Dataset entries
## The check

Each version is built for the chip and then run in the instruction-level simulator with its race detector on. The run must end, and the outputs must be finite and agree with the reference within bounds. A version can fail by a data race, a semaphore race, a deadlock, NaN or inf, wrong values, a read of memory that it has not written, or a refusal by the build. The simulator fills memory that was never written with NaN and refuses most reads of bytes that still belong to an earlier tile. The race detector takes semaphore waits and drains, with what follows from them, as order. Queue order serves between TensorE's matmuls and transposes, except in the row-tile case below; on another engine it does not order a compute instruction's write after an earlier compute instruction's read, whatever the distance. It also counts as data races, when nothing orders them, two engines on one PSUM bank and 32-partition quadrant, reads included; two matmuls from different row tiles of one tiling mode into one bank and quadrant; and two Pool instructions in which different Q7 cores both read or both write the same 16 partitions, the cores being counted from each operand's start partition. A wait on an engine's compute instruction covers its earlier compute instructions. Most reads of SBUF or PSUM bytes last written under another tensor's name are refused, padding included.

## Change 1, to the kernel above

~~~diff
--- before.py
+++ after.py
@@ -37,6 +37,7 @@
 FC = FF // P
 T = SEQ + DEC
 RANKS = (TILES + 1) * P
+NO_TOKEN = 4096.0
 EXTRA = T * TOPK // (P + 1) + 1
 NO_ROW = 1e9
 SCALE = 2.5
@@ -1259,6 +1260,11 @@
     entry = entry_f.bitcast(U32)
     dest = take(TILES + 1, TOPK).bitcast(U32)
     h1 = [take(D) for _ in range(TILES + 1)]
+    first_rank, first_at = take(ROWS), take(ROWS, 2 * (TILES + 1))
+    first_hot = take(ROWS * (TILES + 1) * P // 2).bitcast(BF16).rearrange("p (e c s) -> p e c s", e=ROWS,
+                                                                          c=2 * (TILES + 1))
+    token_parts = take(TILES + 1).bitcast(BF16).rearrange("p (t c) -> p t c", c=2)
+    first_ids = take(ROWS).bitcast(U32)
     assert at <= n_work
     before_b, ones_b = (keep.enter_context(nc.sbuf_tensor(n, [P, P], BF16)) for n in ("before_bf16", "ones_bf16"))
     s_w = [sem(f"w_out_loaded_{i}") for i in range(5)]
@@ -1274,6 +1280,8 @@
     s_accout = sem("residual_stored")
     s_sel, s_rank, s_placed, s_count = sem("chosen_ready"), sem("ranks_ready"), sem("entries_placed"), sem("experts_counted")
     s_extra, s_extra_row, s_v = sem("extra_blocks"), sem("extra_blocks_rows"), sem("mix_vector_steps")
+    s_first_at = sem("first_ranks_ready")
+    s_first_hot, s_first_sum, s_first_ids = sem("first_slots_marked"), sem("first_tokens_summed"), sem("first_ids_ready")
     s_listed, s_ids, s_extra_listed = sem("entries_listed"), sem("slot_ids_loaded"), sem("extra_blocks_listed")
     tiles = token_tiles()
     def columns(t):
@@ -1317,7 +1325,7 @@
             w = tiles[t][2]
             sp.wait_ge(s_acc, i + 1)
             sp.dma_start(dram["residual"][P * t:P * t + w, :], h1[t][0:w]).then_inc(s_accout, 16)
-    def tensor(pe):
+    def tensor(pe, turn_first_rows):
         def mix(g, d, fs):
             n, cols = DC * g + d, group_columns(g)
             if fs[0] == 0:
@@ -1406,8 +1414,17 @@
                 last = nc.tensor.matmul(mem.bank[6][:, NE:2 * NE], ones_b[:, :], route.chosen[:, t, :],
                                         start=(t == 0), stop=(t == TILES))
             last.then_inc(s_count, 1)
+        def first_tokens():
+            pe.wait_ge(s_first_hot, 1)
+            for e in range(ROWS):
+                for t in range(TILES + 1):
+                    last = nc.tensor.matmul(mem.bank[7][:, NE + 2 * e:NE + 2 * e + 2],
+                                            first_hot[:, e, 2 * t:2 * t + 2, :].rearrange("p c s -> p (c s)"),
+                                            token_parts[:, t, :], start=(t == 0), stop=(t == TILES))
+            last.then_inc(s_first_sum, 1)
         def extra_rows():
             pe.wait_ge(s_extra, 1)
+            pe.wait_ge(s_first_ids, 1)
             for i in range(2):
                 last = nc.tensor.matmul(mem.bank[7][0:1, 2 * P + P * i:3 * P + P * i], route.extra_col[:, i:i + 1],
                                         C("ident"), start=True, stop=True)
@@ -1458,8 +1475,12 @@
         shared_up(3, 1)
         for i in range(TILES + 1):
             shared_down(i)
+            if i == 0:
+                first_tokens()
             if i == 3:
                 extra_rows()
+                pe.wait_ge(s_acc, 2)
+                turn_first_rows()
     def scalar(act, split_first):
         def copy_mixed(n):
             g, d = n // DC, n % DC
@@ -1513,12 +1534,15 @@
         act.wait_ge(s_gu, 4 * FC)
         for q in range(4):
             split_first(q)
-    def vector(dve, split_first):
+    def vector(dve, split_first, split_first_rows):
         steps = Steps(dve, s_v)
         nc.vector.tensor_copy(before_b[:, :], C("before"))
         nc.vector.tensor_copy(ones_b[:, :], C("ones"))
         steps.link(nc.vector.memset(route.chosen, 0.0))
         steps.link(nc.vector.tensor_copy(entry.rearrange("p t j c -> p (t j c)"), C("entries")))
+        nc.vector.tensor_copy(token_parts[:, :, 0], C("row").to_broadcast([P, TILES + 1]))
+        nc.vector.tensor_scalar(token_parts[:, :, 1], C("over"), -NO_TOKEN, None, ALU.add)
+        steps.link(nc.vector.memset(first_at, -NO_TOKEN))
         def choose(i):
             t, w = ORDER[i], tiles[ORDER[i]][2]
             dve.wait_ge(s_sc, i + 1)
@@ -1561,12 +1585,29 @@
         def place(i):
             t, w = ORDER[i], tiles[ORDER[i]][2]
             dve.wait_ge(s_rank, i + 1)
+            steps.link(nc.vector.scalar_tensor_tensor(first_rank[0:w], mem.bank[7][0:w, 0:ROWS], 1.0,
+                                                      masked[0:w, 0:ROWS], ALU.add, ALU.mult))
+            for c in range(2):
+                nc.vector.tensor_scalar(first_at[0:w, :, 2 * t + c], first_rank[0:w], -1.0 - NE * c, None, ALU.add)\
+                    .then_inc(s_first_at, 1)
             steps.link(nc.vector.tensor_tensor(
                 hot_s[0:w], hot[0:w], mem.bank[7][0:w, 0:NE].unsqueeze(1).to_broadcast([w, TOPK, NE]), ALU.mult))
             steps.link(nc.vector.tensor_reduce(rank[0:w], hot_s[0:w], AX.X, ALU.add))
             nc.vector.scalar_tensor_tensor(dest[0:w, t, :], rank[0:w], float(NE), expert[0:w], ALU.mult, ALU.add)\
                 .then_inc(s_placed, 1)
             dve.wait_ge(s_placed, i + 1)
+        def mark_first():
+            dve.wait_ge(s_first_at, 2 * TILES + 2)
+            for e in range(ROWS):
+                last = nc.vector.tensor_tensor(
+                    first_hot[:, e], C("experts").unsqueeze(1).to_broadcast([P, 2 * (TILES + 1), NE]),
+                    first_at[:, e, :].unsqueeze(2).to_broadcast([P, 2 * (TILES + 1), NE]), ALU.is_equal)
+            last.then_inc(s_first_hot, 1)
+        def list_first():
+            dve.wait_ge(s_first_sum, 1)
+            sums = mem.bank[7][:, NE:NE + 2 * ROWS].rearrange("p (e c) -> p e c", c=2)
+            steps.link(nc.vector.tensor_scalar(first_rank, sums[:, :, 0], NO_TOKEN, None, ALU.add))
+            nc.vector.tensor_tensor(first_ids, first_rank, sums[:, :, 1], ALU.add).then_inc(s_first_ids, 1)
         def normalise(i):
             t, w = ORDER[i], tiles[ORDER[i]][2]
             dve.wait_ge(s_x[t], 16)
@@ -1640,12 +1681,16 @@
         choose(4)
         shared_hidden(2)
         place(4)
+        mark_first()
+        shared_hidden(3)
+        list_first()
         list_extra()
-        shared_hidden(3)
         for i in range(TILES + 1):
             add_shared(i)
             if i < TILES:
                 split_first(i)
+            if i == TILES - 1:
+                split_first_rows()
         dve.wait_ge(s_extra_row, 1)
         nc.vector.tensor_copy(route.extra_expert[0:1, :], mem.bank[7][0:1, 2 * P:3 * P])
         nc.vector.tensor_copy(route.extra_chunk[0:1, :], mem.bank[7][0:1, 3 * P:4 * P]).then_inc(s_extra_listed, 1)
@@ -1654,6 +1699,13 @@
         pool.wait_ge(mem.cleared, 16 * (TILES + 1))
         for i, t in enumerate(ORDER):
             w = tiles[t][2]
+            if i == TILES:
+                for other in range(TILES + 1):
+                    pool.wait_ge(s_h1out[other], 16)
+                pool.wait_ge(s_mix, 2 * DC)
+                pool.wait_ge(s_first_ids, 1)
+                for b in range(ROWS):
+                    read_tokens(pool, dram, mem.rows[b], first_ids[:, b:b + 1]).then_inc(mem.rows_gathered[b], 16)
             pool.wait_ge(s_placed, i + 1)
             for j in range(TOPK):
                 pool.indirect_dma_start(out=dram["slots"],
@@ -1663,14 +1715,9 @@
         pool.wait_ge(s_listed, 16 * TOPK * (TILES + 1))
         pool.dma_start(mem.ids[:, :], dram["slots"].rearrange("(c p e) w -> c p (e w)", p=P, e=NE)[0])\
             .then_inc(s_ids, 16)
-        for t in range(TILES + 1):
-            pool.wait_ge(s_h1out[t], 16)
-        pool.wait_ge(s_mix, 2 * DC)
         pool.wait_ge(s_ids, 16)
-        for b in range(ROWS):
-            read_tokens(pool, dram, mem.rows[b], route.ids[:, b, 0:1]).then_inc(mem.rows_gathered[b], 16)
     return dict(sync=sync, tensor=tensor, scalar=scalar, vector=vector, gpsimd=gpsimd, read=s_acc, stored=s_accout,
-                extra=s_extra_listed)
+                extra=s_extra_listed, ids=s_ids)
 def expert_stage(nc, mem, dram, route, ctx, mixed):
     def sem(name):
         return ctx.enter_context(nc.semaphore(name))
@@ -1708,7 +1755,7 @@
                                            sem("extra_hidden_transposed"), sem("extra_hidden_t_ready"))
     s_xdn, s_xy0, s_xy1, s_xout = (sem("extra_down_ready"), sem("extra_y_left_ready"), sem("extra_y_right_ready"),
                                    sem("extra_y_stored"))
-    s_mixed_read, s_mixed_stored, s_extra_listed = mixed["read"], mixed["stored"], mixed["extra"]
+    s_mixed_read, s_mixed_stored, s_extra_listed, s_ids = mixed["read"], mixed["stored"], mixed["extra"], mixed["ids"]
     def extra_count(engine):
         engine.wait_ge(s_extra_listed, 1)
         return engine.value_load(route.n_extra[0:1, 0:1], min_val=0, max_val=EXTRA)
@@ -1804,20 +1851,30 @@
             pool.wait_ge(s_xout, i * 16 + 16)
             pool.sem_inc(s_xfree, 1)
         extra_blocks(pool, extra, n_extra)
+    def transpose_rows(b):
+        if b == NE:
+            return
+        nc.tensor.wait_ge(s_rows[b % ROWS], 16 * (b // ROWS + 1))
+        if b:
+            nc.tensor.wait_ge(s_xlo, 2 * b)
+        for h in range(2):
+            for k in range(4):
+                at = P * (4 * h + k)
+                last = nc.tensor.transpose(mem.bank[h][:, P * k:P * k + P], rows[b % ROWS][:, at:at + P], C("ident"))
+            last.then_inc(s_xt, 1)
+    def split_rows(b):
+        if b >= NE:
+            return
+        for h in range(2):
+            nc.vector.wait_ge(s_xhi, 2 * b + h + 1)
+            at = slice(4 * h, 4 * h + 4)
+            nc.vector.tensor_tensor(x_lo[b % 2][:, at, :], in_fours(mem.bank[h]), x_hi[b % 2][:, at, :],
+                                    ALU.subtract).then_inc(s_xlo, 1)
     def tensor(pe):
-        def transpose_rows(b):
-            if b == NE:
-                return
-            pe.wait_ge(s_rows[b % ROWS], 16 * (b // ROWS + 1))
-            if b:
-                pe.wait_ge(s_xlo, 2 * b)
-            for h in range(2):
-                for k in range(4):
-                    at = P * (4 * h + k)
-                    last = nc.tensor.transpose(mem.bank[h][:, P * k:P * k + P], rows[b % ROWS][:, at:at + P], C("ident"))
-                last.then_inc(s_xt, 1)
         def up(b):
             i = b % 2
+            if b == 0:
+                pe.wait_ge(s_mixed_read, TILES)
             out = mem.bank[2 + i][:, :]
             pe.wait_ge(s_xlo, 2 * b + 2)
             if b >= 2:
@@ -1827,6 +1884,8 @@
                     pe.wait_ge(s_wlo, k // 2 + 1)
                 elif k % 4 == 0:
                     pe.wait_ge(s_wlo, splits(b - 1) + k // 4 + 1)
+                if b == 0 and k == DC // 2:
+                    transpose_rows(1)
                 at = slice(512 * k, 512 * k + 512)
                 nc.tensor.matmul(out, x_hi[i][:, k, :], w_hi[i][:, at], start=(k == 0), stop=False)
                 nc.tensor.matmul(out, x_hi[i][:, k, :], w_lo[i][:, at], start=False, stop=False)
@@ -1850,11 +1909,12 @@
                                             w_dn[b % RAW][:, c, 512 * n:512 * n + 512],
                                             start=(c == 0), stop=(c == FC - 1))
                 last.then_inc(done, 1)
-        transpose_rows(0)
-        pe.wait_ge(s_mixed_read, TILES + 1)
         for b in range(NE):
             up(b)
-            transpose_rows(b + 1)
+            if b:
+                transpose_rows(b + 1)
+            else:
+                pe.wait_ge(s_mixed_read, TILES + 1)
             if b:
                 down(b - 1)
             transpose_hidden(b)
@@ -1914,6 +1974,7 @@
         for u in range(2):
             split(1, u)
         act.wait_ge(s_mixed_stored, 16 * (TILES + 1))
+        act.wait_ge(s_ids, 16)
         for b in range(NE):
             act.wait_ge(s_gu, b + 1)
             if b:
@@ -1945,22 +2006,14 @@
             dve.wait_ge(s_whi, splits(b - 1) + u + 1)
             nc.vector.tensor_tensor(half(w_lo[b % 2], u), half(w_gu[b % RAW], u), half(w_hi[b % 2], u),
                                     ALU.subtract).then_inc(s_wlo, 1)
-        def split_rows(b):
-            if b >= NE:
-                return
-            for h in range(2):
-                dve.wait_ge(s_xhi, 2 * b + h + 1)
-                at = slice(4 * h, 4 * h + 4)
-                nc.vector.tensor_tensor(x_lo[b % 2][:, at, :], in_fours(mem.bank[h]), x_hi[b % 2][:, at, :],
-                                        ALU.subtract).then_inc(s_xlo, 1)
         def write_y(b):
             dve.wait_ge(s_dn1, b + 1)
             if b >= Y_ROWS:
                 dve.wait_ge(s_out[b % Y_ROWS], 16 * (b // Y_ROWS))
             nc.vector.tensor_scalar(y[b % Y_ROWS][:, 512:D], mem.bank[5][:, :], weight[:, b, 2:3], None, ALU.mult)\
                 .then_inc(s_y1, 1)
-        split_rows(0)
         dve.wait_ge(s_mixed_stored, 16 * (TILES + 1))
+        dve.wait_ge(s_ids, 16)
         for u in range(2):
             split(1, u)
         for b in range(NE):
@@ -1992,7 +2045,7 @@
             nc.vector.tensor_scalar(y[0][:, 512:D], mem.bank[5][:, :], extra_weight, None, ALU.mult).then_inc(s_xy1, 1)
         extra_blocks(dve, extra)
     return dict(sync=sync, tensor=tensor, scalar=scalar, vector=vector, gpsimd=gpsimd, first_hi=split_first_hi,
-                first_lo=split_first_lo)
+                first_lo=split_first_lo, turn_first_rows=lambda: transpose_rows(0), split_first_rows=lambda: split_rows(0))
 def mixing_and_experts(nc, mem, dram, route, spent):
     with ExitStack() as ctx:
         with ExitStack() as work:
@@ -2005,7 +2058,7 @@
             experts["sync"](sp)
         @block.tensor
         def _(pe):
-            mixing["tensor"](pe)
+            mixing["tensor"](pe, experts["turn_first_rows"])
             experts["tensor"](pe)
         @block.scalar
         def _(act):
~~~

TASK
Pull out each line of the entries that contains "mult".

REPLY
+                                                      masked[0:w, 0:ROWS], ALU.add, ALU.mult))
                 hot_s[0:w], hot[0:w], mem.bank[7][0:w, 0:NE].unsqueeze(1).to_broadcast([w, TOPK, NE]), ALU.mult))
             nc.vector.scalar_tensor_tensor(dest[0:w, t, :], rank[0:w], float(NE), expert[0:w], ALU.mult, ALU.add)\
             nc.vector.tensor_scalar(y[b % Y_ROWS][:, 512:D], mem.bank[5][:, :], weight[:, b, 2:3], None, ALU.mult)\
             nc.vector.tensor_scalar(y[0][:, 512:D], mem.bank[5][:, :], extra_weight, None, ALU.mult).then_inc(s_xy1, 1)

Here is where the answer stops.